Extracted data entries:

=-=-=-=-=

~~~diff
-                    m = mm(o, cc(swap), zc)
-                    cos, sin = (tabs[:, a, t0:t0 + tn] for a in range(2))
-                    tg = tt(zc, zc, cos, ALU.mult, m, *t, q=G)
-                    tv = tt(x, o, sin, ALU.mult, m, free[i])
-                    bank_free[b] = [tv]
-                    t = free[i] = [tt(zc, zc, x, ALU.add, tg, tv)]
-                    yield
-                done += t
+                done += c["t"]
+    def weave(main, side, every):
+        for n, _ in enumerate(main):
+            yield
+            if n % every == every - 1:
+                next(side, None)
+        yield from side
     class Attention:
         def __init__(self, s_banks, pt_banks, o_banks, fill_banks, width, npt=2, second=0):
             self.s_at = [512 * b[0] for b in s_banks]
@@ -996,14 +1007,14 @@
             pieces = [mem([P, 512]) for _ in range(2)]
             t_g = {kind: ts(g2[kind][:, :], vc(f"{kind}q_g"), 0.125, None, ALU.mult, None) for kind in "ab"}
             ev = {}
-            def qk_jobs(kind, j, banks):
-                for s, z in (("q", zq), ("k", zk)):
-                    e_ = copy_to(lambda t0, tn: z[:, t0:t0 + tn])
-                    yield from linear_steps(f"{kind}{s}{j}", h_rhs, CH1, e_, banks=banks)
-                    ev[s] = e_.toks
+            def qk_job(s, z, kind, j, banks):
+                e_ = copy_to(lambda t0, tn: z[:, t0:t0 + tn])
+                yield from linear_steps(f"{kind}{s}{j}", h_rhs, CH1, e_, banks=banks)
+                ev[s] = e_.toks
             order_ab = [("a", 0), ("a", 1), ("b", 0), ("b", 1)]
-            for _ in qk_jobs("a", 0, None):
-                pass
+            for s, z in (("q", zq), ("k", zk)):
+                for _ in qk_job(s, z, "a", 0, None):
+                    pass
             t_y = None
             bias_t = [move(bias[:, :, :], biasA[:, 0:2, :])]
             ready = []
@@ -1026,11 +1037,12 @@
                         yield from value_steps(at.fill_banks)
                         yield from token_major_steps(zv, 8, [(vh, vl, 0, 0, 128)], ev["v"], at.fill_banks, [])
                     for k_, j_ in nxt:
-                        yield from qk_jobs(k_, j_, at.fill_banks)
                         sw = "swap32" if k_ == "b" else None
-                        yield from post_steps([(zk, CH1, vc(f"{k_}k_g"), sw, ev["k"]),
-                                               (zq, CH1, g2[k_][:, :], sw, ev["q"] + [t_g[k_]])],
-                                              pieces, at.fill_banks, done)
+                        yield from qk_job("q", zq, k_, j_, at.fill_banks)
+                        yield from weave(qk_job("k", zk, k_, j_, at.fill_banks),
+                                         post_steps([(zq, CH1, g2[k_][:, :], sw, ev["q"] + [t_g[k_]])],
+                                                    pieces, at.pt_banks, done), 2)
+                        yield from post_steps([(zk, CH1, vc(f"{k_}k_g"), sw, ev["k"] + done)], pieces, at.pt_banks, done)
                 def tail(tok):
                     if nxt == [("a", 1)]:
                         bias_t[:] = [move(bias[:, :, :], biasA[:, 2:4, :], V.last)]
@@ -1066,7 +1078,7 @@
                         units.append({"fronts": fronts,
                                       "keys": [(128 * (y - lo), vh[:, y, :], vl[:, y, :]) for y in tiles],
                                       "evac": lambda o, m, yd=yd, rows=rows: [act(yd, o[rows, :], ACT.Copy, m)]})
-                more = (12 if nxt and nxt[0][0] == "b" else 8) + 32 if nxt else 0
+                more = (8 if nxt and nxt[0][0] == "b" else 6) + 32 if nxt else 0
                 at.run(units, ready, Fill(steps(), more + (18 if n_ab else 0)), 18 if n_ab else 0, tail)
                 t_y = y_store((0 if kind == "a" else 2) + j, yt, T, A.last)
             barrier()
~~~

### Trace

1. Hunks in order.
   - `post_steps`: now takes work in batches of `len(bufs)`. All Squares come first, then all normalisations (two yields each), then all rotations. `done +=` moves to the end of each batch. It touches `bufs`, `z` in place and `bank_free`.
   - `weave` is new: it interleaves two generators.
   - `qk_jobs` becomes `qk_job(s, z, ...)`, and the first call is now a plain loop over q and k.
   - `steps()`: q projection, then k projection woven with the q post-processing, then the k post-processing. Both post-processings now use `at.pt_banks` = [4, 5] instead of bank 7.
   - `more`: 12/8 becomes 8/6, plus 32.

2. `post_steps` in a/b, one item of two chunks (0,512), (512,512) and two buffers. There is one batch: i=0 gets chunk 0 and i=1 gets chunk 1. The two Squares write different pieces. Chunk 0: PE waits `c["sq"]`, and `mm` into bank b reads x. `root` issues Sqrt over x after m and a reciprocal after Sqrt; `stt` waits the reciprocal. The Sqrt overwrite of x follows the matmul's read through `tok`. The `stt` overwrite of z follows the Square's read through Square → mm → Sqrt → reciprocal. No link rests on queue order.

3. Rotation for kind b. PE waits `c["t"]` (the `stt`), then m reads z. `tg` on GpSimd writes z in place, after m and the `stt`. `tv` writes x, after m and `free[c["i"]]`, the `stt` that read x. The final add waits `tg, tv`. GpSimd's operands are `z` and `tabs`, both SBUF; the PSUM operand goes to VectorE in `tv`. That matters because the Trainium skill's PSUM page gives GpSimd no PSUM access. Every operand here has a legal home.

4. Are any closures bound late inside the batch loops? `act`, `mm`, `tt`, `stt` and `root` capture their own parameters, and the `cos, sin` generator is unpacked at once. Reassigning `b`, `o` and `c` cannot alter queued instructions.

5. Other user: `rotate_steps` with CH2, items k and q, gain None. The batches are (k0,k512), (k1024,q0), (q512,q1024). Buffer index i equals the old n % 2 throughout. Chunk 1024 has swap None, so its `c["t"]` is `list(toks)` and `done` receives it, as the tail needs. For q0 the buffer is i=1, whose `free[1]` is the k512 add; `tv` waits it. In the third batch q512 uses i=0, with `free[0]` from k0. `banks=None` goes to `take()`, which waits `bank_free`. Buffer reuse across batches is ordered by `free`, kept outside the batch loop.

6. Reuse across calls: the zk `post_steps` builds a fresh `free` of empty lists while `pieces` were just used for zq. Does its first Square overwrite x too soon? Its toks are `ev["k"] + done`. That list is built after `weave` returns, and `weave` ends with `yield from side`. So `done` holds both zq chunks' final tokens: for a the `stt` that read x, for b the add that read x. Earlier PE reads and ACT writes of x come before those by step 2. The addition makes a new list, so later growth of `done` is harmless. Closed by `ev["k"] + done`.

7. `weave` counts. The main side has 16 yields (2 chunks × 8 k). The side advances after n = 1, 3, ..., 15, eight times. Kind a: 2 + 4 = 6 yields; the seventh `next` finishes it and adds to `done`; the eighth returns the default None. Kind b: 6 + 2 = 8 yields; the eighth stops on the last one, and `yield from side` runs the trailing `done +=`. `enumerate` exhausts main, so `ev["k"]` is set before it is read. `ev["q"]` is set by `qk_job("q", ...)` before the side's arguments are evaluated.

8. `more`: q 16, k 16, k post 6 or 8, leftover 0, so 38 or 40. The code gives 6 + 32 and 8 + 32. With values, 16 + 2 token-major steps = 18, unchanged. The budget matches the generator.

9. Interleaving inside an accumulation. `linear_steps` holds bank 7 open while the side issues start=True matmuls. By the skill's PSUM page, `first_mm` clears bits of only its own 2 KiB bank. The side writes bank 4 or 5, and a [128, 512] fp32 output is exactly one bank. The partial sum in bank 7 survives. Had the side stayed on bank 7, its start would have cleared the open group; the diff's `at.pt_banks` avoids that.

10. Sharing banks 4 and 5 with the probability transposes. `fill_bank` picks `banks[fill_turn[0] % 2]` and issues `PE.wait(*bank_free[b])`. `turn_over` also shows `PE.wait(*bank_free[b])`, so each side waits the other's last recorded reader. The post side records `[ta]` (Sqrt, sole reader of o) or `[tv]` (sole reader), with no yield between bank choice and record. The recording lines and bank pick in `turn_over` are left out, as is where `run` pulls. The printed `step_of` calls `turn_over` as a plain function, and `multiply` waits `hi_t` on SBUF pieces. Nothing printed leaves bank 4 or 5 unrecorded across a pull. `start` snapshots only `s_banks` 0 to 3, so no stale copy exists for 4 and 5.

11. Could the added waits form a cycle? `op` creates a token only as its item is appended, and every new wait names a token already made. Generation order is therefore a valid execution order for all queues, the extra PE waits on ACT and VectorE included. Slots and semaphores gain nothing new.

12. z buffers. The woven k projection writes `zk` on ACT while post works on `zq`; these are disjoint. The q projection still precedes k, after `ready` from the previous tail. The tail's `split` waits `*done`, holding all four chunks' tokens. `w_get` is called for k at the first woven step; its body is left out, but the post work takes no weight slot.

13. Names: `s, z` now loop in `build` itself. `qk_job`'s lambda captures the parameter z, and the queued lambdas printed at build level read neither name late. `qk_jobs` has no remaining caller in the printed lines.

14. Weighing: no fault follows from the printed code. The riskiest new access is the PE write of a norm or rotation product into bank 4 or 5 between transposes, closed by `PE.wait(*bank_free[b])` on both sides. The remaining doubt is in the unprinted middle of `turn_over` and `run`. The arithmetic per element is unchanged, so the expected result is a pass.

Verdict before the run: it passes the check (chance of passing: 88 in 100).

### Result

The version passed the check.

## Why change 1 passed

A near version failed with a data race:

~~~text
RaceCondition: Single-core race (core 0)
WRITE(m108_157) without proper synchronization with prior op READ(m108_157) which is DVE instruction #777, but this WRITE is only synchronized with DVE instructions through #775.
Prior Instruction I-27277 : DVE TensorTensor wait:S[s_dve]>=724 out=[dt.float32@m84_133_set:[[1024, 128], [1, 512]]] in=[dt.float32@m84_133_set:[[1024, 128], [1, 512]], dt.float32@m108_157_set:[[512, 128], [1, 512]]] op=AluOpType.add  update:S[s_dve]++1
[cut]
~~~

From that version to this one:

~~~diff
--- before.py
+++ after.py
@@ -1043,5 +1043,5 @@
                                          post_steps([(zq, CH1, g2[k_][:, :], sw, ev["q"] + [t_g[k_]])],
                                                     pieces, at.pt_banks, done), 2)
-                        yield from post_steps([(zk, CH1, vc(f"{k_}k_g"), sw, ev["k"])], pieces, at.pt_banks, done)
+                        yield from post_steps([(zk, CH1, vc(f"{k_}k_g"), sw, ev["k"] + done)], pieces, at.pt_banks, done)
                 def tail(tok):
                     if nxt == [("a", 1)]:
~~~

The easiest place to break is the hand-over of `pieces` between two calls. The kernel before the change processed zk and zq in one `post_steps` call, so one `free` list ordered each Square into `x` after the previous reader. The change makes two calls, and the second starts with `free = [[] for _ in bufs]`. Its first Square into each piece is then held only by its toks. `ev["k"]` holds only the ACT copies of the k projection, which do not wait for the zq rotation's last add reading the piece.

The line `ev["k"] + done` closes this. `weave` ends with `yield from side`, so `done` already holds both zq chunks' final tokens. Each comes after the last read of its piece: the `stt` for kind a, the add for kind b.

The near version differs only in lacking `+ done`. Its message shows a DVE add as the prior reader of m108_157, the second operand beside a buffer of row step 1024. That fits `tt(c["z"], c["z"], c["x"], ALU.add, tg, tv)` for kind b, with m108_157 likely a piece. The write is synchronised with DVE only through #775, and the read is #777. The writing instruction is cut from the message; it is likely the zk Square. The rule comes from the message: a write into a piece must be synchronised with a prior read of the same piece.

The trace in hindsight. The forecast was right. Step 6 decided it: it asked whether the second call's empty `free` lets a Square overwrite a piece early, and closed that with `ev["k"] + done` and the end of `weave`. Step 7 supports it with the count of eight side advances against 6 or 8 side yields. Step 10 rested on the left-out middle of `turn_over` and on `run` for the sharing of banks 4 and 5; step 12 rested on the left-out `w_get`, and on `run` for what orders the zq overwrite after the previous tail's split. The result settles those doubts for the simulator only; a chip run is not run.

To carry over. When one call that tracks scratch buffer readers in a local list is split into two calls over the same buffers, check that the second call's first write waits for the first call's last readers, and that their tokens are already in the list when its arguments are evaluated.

=-=-=-=-=

Your instructions: Every line above from the line with "over q and k." to the line with "8/6, plus 32.", inclusive, must be returned exactly; no other line belongs in the reply.

Answer to the problem:
   - `qk_jobs` becomes `qk_job(s, z, ...)`, and the first call is now a plain loop over q and k.
   - `steps()`: q projection, then k projection woven with the q post-processing, then the k post-processing. Both post-processings now use `at.pt_banks` = [4, 5] instead of bank 7.
   - `more`: 12/8 becomes 8/6, plus 32.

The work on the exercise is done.